Work request: An exact copy of all entries is required.

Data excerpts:
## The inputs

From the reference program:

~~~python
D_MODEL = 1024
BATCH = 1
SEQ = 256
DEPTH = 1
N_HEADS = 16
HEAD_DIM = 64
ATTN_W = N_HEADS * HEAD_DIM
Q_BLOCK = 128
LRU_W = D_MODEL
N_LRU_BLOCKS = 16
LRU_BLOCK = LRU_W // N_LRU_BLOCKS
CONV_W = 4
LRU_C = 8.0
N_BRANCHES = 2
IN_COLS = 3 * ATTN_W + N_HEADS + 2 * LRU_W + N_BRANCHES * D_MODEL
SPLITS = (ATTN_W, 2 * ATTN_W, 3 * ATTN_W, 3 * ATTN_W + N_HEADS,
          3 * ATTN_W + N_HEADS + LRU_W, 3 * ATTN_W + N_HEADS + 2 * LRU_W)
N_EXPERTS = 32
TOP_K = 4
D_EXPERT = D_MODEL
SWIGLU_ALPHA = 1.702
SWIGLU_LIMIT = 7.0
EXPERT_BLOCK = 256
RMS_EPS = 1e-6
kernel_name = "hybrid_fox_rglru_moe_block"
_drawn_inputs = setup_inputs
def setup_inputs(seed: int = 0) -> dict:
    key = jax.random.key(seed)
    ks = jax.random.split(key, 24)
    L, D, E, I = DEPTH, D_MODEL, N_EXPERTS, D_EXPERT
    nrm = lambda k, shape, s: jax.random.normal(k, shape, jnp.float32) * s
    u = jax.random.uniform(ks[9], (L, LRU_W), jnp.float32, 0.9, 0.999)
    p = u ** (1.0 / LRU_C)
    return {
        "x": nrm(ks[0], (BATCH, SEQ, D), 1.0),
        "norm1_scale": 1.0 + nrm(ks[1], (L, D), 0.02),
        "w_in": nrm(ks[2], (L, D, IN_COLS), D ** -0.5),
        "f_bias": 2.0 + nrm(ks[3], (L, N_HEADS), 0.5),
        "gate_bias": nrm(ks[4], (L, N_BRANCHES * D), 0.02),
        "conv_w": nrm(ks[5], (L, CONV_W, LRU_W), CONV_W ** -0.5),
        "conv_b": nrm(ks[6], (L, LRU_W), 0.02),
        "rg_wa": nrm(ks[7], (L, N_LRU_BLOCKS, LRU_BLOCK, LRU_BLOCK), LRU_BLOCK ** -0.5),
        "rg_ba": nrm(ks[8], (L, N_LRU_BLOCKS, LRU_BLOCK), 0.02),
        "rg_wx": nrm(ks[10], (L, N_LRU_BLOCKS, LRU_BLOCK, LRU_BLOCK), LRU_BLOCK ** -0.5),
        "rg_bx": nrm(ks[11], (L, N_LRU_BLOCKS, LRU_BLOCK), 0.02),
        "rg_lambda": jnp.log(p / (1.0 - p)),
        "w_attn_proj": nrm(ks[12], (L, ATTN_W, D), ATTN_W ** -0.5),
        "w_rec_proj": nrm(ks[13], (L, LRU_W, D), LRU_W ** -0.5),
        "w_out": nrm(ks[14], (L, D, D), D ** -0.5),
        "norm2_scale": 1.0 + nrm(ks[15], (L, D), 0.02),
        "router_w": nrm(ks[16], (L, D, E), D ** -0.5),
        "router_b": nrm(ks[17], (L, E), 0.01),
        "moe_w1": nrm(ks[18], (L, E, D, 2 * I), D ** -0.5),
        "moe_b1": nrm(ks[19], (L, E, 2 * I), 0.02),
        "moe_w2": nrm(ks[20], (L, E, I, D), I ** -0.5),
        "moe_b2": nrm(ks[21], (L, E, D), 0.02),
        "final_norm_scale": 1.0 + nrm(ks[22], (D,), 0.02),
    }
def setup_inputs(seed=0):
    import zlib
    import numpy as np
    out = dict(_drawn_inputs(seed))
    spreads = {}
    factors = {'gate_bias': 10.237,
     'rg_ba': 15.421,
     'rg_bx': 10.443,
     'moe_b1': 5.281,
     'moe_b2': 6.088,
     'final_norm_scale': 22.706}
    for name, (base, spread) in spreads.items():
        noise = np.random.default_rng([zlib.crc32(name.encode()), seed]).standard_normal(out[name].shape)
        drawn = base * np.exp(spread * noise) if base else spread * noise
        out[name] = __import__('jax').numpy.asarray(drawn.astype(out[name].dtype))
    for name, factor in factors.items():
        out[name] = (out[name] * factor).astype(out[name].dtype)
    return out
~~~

The completed task:
## The inputs

From the reference program:

~~~python
D_MODEL = 1024
BATCH = 1
SEQ = 256
DEPTH = 1
N_HEADS = 16
HEAD_DIM = 64
ATTN_W = N_HEADS * HEAD_DIM
Q_BLOCK = 128
LRU_W = D_MODEL
N_LRU_BLOCKS = 16
LRU_BLOCK = LRU_W // N_LRU_BLOCKS
CONV_W = 4
LRU_C = 8.0
N_BRANCHES = 2
IN_COLS = 3 * ATTN_W + N_HEADS + 2 * LRU_W + N_BRANCHES * D_MODEL
SPLITS = (ATTN_W, 2 * ATTN_W, 3 * ATTN_W, 3 * ATTN_W + N_HEADS,
          3 * ATTN_W + N_HEADS + LRU_W, 3 * ATTN_W + N_HEADS + 2 * LRU_W)
N_EXPERTS = 32
TOP_K = 4
D_EXPERT = D_MODEL
SWIGLU_ALPHA = 1.702
SWIGLU_LIMIT = 7.0
EXPERT_BLOCK = 256
RMS_EPS = 1e-6
kernel_name = "hybrid_fox_rglru_moe_block"
_drawn_inputs = setup_inputs
def setup_inputs(seed: int = 0) -> dict:
    key = jax.random.key(seed)
    ks = jax.random.split(key, 24)
    L, D, E, I = DEPTH, D_MODEL, N_EXPERTS, D_EXPERT
    nrm = lambda k, shape, s: jax.random.normal(k, shape, jnp.float32) * s
    u = jax.random.uniform(ks[9], (L, LRU_W), jnp.float32, 0.9, 0.999)
    p = u ** (1.0 / LRU_C)
    return {
        "x": nrm(ks[0], (BATCH, SEQ, D), 1.0),
        "norm1_scale": 1.0 + nrm(ks[1], (L, D), 0.02),
        "w_in": nrm(ks[2], (L, D, IN_COLS), D ** -0.5),
        "f_bias": 2.0 + nrm(ks[3], (L, N_HEADS), 0.5),
        "gate_bias": nrm(ks[4], (L, N_BRANCHES * D), 0.02),
        "conv_w": nrm(ks[5], (L, CONV_W, LRU_W), CONV_W ** -0.5),
        "conv_b": nrm(ks[6], (L, LRU_W), 0.02),
        "rg_wa": nrm(ks[7], (L, N_LRU_BLOCKS, LRU_BLOCK, LRU_BLOCK), LRU_BLOCK ** -0.5),
        "rg_ba": nrm(ks[8], (L, N_LRU_BLOCKS, LRU_BLOCK), 0.02),
        "rg_wx": nrm(ks[10], (L, N_LRU_BLOCKS, LRU_BLOCK, LRU_BLOCK), LRU_BLOCK ** -0.5),
        "rg_bx": nrm(ks[11], (L, N_LRU_BLOCKS, LRU_BLOCK), 0.02),
        "rg_lambda": jnp.log(p / (1.0 - p)),
        "w_attn_proj": nrm(ks[12], (L, ATTN_W, D), ATTN_W ** -0.5),
        "w_rec_proj": nrm(ks[13], (L, LRU_W, D), LRU_W ** -0.5),
        "w_out": nrm(ks[14], (L, D, D), D ** -0.5),
        "norm2_scale": 1.0 + nrm(ks[15], (L, D), 0.02),
        "router_w": nrm(ks[16], (L, D, E), D ** -0.5),
        "router_b": nrm(ks[17], (L, E), 0.01),
        "moe_w1": nrm(ks[18], (L, E, D, 2 * I), D ** -0.5),
        "moe_b1": nrm(ks[19], (L, E, 2 * I), 0.02),
        "moe_w2": nrm(ks[20], (L, E, I, D), I ** -0.5),
        "moe_b2": nrm(ks[21], (L, E, D), 0.02),
        "final_norm_scale": 1.0 + nrm(ks[22], (D,), 0.02),
    }
def setup_inputs(seed=0):
    import zlib
    import numpy as np
    out = dict(_drawn_inputs(seed))
    spreads = {}
    factors = {'gate_bias': 10.237,
     'rg_ba': 15.421,
     'rg_bx': 10.443,
     'moe_b1': 5.281,
     'moe_b2': 6.088,
     'final_norm_scale': 22.706}
    for name, (base, spread) in spreads.items():
        noise = np.random.default_rng([zlib.crc32(name.encode()), seed]).standard_normal(out[name].shape)
        drawn = base * np.exp(spread * noise) if base else spread * noise
        out[name] = __import__('jax').numpy.asarray(drawn.astype(out[name].dtype))
    for name, factor in factors.items():
        out[name] = (out[name] * factor).astype(out[name].dtype)
    return out
~~~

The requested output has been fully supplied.